» Provided records:
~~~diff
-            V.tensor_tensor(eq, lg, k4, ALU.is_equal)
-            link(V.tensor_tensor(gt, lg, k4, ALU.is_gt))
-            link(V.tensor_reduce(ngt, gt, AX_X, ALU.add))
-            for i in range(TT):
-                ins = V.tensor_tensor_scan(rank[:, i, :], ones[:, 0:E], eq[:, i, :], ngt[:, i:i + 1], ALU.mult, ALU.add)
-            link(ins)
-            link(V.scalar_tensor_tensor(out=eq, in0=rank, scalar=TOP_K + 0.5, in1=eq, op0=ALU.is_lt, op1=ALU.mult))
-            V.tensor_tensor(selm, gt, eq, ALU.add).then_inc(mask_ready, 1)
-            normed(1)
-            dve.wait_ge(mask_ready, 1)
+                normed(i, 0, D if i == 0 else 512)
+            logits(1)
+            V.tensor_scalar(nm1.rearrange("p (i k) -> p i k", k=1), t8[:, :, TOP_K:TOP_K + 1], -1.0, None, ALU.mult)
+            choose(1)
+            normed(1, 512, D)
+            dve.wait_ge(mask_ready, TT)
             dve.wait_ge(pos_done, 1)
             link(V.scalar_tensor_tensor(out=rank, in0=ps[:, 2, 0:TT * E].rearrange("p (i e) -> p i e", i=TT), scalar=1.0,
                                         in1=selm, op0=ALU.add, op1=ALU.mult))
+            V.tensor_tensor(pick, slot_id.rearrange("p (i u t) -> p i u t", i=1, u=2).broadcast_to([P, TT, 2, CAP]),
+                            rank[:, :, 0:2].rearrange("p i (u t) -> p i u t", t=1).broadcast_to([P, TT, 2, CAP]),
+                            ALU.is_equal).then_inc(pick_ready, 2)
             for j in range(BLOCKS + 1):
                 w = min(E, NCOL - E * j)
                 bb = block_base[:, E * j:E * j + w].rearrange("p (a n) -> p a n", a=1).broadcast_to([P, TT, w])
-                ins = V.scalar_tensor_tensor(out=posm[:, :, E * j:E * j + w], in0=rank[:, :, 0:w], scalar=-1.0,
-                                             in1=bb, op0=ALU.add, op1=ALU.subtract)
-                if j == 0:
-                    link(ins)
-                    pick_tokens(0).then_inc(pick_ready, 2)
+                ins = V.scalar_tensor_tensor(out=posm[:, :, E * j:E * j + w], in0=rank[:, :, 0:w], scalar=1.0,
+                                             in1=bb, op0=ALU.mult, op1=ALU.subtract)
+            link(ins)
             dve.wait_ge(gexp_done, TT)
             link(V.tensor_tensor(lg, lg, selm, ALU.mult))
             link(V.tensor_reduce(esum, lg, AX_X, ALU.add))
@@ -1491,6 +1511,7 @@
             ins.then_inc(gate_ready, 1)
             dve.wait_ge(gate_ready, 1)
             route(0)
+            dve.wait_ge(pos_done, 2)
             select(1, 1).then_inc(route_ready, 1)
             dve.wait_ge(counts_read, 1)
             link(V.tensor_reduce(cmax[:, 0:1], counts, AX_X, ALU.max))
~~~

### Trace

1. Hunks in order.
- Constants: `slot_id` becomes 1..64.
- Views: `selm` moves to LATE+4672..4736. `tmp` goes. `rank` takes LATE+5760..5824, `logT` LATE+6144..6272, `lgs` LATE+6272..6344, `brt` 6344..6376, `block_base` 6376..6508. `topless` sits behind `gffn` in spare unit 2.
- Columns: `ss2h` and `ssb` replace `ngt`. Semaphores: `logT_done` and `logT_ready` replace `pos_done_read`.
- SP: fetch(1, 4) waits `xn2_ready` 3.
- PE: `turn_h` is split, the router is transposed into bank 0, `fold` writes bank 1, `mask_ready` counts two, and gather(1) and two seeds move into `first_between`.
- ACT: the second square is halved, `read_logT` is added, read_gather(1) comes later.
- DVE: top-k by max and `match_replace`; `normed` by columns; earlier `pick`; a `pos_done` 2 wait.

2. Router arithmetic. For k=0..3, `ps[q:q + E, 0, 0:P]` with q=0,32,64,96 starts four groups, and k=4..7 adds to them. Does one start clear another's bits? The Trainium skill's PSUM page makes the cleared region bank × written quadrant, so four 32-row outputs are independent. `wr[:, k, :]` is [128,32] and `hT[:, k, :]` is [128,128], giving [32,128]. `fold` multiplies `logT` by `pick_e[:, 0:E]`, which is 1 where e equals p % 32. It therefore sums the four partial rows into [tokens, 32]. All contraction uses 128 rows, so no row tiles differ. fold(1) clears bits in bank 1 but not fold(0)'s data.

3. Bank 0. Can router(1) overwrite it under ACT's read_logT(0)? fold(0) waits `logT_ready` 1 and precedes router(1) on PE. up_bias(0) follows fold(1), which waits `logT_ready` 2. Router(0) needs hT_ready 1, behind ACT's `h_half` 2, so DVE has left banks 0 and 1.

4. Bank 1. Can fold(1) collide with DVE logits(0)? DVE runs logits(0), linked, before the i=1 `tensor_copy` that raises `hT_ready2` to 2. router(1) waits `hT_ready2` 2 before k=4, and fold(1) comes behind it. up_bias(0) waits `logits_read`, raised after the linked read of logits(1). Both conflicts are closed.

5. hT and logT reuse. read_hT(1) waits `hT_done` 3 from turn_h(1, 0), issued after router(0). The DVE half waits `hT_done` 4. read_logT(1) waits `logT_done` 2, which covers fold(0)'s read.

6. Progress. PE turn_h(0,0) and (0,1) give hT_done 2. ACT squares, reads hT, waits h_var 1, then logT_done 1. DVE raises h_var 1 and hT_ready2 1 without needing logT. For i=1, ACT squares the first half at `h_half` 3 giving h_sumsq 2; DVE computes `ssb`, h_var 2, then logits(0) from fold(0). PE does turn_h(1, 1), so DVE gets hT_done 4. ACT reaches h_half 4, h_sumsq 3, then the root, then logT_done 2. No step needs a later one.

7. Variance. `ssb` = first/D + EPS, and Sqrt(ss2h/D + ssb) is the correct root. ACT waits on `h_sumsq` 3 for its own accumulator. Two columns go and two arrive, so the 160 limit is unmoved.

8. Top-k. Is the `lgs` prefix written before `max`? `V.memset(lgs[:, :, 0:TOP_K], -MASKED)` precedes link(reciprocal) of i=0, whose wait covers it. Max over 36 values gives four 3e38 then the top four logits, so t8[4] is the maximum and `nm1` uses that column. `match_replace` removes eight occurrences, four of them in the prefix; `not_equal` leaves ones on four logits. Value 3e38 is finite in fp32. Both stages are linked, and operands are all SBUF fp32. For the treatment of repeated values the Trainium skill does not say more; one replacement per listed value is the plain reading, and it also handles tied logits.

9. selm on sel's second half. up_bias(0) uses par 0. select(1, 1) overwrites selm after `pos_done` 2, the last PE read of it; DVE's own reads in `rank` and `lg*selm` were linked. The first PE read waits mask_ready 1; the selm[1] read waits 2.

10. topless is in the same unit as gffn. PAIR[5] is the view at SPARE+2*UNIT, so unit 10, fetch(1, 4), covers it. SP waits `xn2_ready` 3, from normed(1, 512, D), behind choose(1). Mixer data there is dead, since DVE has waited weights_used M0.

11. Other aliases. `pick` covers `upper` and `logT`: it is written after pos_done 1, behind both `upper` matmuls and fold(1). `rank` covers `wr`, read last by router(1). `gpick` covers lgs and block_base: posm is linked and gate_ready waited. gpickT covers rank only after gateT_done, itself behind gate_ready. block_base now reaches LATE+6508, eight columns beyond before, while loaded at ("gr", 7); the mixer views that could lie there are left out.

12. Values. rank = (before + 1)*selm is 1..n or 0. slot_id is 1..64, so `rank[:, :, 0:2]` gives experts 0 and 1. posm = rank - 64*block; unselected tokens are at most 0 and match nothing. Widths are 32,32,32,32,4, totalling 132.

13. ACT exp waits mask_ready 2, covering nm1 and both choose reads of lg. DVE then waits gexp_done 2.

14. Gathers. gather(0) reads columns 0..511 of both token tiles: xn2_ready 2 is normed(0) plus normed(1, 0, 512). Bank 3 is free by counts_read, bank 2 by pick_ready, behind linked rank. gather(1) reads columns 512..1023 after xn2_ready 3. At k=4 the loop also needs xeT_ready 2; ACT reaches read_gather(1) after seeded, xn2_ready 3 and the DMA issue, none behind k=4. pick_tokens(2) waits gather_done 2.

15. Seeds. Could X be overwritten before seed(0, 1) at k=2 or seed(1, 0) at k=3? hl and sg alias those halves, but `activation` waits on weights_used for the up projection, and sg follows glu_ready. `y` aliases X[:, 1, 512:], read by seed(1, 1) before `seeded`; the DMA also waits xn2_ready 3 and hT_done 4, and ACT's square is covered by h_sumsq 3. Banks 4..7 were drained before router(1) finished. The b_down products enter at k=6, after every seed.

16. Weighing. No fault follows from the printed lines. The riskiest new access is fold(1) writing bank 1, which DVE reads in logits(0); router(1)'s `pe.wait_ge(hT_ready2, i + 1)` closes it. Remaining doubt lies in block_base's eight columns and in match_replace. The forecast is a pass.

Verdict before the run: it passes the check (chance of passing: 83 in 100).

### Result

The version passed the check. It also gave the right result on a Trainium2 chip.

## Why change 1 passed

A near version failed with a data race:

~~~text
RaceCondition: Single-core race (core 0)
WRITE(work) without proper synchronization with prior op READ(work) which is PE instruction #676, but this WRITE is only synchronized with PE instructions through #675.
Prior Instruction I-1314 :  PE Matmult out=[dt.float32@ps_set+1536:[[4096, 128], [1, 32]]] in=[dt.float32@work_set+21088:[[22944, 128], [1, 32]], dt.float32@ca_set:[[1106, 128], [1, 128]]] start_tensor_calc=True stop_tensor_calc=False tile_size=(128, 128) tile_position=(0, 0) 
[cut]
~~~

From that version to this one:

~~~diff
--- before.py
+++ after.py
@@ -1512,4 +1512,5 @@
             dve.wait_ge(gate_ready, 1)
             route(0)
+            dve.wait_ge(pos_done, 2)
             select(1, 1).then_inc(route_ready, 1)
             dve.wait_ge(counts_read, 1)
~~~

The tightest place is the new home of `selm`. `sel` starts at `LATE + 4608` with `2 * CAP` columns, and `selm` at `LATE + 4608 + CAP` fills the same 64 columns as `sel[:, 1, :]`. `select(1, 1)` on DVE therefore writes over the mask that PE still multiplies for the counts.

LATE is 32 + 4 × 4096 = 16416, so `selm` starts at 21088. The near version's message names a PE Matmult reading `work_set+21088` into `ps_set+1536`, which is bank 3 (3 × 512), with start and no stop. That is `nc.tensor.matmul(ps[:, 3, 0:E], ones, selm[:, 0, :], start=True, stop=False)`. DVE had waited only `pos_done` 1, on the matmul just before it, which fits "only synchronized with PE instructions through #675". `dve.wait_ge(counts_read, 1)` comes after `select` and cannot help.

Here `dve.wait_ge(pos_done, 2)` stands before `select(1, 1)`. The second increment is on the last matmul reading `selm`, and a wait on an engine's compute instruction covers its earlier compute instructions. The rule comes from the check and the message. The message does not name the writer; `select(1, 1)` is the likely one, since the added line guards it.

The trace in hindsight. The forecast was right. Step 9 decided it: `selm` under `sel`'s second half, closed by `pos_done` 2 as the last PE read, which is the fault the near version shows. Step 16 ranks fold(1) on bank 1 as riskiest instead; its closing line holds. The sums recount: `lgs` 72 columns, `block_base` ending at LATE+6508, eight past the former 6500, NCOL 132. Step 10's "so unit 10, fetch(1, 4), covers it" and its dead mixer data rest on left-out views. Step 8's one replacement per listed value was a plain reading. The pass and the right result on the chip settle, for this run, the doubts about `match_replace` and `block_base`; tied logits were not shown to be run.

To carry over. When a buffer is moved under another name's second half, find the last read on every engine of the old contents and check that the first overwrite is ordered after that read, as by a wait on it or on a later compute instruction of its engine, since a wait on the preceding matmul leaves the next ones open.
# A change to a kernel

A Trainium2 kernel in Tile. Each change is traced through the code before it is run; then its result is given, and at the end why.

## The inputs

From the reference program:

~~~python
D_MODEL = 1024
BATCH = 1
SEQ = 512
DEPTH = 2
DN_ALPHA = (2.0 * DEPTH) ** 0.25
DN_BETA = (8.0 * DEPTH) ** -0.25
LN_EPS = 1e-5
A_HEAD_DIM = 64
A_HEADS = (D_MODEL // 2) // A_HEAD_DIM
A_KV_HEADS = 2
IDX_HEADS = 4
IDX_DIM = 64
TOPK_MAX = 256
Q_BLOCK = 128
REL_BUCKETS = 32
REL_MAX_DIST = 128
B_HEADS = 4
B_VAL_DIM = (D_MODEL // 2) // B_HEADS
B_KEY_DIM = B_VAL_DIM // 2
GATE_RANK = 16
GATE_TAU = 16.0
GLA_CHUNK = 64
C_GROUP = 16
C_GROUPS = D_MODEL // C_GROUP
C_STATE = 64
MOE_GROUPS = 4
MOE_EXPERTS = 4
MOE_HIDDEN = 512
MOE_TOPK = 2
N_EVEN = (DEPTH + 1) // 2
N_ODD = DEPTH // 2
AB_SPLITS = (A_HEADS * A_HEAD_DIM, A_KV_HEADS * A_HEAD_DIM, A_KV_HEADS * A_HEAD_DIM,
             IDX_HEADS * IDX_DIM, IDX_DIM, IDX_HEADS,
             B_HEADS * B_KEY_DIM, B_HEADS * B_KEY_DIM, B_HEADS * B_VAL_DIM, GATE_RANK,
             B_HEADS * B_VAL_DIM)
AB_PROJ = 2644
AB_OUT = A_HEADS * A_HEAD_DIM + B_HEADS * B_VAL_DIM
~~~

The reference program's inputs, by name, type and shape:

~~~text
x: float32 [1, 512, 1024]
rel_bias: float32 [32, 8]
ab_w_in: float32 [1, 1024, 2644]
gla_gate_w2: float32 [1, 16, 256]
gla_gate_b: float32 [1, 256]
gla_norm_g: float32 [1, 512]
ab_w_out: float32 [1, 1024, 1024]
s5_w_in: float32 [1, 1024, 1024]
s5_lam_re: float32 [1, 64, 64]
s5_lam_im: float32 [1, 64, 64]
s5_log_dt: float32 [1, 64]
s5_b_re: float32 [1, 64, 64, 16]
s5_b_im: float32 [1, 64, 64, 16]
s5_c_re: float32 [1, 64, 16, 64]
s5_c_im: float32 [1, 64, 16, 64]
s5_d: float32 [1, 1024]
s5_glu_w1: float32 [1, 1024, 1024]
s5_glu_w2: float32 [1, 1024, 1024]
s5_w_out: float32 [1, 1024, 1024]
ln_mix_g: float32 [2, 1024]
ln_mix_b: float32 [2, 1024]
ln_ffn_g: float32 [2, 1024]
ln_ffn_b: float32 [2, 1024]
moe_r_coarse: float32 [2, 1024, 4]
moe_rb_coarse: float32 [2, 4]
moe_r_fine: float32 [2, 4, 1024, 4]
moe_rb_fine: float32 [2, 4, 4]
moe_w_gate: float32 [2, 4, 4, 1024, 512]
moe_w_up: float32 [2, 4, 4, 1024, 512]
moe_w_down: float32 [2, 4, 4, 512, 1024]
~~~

» Required work:
Take the lines above from the one containing "3. Bank 0. Can" to the one containing "9. selm on sel's" and retype them exactly, both ends included, with nothing added.

» Result of the task:
3. Bank 0. Can router(1) overwrite it under ACT's read_logT(0)? fold(0) waits `logT_ready` 1 and precedes router(1) on PE. up_bias(0) follows fold(1), which waits `logT_ready` 2. Router(0) needs hT_ready 1, behind ACT's `h_half` 2, so DVE has left banks 0 and 1.

4. Bank 1. Can fold(1) collide with DVE logits(0)? DVE runs logits(0), linked, before the i=1 `tensor_copy` that raises `hT_ready2` to 2. router(1) waits `hT_ready2` 2 before k=4, and fold(1) comes behind it. up_bias(0) waits `logits_read`, raised after the linked read of logits(1). Both conflicts are closed.

5. hT and logT reuse. read_hT(1) waits `hT_done` 3 from turn_h(1, 0), issued after router(0). The DVE half waits `hT_done` 4. read_logT(1) waits `logT_done` 2, which covers fold(0)'s read.

6. Progress. PE turn_h(0,0) and (0,1) give hT_done 2. ACT squares, reads hT, waits h_var 1, then logT_done 1. DVE raises h_var 1 and hT_ready2 1 without needing logT. For i=1, ACT squares the first half at `h_half` 3 giving h_sumsq 2; DVE computes `ssb`, h_var 2, then logits(0) from fold(0). PE does turn_h(1, 1), so DVE gets hT_done 4. ACT reaches h_half 4, h_sumsq 3, then the root, then logT_done 2. No step needs a later one.

7. Variance. `ssb` = first/D + EPS, and Sqrt(ss2h/D + ssb) is the correct root. ACT waits on `h_sumsq` 3 for its own accumulator. Two columns go and two arrive, so the 160 limit is unmoved.

8. Top-k. Is the `lgs` prefix written before `max`? `V.memset(lgs[:, :, 0:TOP_K], -MASKED)` precedes link(reciprocal) of i=0, whose wait covers it. Max over 36 values gives four 3e38 then the top four logits, so t8[4] is the maximum and `nm1` uses that column. `match_replace` removes eight occurrences, four of them in the prefix; `not_equal` leaves ones on four logits. Value 3e38 is finite in fp32. Both stages are linked, and operands are all SBUF fp32. For the treatment of repeated values the Trainium skill does not say more; one replacement per listed value is the plain reading, and it also handles tied logits.

9. selm on sel's second half. up_bias(0) uses par 0. select(1, 1) overwrites selm after `pos_done` 2, the last PE read of it; DVE's own reads in `rank` and `lg*selm` were linked. The first PE read waits mask_ready 1; the selm[1] read waits 2.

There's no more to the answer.